Write out again the entries from the first line to the line that includes "HEAD_DIM = 64", keeping both of those lines.

+-------+

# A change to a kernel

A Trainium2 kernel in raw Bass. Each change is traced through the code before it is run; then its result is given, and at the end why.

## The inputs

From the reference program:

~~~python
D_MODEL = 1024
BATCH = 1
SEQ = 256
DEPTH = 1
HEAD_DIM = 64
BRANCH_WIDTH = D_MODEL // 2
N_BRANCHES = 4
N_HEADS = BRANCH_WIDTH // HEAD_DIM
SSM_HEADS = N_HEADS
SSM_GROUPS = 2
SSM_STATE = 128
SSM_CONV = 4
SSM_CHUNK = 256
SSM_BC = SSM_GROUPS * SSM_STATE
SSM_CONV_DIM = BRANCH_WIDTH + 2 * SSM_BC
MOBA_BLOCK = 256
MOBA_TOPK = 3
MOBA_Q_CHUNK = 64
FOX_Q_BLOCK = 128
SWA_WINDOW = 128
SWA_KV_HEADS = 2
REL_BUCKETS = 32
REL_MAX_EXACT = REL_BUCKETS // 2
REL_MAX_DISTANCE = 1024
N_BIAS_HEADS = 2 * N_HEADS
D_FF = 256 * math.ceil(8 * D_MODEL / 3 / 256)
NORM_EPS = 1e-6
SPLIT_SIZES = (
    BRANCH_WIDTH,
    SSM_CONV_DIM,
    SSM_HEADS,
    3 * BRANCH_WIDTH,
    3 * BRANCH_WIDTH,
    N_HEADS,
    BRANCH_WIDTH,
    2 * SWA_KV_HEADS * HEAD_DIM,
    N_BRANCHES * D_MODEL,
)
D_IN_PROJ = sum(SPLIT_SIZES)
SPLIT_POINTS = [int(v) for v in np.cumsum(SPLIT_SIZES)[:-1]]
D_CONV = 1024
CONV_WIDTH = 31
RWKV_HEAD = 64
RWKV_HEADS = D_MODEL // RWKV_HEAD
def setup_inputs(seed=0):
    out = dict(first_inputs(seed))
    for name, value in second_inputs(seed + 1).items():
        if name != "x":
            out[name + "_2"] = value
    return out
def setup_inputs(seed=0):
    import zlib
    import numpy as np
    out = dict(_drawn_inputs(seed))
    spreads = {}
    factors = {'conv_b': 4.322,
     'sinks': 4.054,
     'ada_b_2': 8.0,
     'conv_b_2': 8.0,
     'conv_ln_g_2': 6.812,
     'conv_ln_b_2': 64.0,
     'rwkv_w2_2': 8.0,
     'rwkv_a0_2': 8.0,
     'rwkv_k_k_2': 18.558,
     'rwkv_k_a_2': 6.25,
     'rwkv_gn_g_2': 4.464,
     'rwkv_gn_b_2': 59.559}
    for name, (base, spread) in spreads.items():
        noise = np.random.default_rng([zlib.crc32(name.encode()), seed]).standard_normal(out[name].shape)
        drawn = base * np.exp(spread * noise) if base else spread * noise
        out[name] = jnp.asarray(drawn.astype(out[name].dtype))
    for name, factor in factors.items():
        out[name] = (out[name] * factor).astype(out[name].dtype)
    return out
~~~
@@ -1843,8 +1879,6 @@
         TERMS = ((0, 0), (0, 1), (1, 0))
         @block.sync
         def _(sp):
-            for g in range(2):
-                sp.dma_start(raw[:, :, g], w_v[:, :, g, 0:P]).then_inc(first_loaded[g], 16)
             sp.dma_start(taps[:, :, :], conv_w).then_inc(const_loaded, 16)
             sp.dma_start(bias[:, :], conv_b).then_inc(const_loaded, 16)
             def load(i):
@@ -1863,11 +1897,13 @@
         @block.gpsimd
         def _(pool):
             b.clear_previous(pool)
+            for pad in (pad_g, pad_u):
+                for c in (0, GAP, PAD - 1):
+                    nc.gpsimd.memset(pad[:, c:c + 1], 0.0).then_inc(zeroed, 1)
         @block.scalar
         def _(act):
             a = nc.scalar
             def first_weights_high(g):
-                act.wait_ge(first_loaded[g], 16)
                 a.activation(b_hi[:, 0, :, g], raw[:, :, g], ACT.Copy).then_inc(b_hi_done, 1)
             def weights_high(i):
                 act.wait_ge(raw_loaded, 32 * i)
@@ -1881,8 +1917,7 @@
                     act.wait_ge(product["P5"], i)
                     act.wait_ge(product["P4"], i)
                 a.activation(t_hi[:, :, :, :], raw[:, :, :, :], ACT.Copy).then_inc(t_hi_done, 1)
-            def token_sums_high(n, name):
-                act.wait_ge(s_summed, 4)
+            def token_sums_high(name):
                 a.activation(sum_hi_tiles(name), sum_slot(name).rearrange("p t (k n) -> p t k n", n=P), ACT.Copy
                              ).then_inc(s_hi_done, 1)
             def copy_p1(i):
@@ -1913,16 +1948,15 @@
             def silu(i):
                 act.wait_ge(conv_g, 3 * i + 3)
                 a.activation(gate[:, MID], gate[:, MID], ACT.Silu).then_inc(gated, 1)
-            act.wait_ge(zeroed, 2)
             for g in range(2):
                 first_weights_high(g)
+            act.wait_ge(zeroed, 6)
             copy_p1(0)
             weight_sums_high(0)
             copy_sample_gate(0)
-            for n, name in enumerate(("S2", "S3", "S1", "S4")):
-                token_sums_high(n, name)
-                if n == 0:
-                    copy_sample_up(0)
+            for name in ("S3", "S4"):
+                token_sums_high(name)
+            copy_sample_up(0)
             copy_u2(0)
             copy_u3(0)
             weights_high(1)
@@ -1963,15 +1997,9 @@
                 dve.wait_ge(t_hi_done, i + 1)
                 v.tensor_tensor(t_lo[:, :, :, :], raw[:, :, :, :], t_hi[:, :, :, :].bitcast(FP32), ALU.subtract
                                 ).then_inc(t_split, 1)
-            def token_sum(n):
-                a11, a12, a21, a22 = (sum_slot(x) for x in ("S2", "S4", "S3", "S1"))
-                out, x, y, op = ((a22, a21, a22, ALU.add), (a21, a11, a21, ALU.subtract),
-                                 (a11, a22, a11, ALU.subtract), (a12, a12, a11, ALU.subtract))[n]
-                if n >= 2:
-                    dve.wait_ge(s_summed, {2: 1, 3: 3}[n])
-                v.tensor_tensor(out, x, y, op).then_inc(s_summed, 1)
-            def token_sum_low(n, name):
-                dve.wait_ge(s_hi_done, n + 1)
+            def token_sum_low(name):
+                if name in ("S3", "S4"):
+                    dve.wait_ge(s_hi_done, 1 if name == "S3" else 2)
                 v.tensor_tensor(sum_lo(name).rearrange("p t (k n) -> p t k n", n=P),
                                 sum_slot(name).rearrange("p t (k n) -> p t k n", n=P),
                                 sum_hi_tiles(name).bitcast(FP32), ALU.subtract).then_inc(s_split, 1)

+-------+

[ANSWER FOR THIS EXERCISE]:
# A change to a kernel

A Trainium2 kernel in raw Bass. Each change is traced through the code before it is run; then its result is given, and at the end why.

## The inputs

From the reference program:

~~~python
D_MODEL = 1024
BATCH = 1
SEQ = 256
DEPTH = 1
HEAD_DIM = 64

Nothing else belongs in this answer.